* **WHAT YOU HAVE TO DO**
Could you print the entries below exactly, starting at the line that contains "nrm(ks[15], (L, D_MODEL, W_X), D_MODEL" and stopping after the last one?

Collected data entries
=== Section Start ===

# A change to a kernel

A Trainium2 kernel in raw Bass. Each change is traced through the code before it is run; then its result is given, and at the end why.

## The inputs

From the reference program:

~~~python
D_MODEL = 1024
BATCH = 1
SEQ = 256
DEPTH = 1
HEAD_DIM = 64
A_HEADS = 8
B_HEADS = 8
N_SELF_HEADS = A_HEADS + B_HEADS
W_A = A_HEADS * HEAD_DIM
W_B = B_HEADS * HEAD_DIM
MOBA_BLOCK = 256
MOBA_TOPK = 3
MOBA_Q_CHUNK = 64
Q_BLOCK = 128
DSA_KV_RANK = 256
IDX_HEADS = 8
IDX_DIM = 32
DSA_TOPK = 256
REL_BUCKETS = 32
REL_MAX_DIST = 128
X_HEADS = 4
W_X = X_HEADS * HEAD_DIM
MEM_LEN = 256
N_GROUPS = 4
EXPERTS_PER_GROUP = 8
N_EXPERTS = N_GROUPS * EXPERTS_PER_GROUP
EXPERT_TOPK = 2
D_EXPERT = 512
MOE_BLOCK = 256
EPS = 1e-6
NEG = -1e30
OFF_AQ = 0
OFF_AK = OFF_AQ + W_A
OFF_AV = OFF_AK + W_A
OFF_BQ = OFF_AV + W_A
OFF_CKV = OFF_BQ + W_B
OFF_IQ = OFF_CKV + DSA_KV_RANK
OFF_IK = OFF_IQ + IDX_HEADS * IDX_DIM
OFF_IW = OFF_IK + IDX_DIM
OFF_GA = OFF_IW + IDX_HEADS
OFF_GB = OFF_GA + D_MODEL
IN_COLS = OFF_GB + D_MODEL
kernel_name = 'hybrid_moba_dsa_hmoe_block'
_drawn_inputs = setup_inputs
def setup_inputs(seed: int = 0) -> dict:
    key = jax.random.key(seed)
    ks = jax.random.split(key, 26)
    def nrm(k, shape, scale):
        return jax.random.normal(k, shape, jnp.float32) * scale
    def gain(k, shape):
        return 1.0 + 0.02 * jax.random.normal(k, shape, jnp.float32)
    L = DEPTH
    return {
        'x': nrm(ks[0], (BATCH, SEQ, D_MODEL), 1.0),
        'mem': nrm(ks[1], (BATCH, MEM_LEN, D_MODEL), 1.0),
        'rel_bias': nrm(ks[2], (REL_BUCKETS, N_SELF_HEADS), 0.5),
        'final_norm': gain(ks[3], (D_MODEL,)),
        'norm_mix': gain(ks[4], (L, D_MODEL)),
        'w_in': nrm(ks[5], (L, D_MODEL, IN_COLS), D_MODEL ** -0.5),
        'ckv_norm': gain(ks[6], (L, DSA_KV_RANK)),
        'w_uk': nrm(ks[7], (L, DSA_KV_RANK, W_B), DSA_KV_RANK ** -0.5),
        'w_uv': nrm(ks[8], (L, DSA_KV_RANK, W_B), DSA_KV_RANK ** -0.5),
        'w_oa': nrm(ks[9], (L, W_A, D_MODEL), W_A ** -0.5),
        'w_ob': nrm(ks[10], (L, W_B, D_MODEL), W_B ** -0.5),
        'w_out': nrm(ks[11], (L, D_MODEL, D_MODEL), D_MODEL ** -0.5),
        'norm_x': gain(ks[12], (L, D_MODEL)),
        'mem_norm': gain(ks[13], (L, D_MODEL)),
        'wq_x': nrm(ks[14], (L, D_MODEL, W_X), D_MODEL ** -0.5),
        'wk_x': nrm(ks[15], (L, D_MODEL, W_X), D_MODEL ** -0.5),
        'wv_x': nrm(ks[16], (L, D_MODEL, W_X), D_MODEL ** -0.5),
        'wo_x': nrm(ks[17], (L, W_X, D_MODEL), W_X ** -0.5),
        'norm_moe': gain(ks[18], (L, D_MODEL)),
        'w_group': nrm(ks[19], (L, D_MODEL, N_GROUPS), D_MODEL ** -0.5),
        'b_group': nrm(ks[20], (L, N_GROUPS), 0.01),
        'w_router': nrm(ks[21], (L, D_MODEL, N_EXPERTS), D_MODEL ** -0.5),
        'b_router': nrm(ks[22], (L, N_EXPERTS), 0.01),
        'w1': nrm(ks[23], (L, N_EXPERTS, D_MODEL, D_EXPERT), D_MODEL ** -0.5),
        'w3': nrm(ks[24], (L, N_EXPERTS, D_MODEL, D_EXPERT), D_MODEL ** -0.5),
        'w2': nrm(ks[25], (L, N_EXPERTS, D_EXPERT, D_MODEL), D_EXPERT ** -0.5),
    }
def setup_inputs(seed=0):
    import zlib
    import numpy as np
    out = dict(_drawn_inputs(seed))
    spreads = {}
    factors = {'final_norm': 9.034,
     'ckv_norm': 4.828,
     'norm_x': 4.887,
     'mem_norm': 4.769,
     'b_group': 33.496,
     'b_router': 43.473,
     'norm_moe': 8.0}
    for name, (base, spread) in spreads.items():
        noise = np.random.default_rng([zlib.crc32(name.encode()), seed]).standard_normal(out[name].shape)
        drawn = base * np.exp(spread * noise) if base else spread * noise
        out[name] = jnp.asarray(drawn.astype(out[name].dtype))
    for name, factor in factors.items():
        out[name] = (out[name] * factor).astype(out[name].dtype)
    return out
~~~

=== Section End ===

* **RESULT FOR THIS TASK**
        'wk_x': nrm(ks[15], (L, D_MODEL, W_X), D_MODEL ** -0.5),
        'wv_x': nrm(ks[16], (L, D_MODEL, W_X), D_MODEL ** -0.5),
        'wo_x': nrm(ks[17], (L, W_X, D_MODEL), W_X ** -0.5),
        'norm_moe': gain(ks[18], (L, D_MODEL)),
        'w_group': nrm(ks[19], (L, D_MODEL, N_GROUPS), D_MODEL ** -0.5),
        'b_group': nrm(ks[20], (L, N_GROUPS), 0.01),
        'w_router': nrm(ks[21], (L, D_MODEL, N_EXPERTS), D_MODEL ** -0.5),
        'b_router': nrm(ks[22], (L, N_EXPERTS), 0.01),
        'w1': nrm(ks[23], (L, N_EXPERTS, D_MODEL, D_EXPERT), D_MODEL ** -0.5),
        'w3': nrm(ks[24], (L, N_EXPERTS, D_MODEL, D_EXPERT), D_MODEL ** -0.5),
        'w2': nrm(ks[25], (L, N_EXPERTS, D_EXPERT, D_MODEL), D_EXPERT ** -0.5),
    }
def setup_inputs(seed=0):
    import zlib
    import numpy as np
    out = dict(_drawn_inputs(seed))
    spreads = {}
    factors = {'final_norm': 9.034,
     'ckv_norm': 4.828,
     'norm_x': 4.887,
     'mem_norm': 4.769,
     'b_group': 33.496,
     'b_router': 43.473,
     'norm_moe': 8.0}
    for name, (base, spread) in spreads.items():
        noise = np.random.default_rng([zlib.crc32(name.encode()), seed]).standard_normal(out[name].shape)
        drawn = base * np.exp(spread * noise) if base else spread * noise
        out[name] = jnp.asarray(drawn.astype(out[name].dtype))
    for name, factor in factors.items():
        out[name] = (out[name] * factor).astype(out[name].dtype)
    return out
~~~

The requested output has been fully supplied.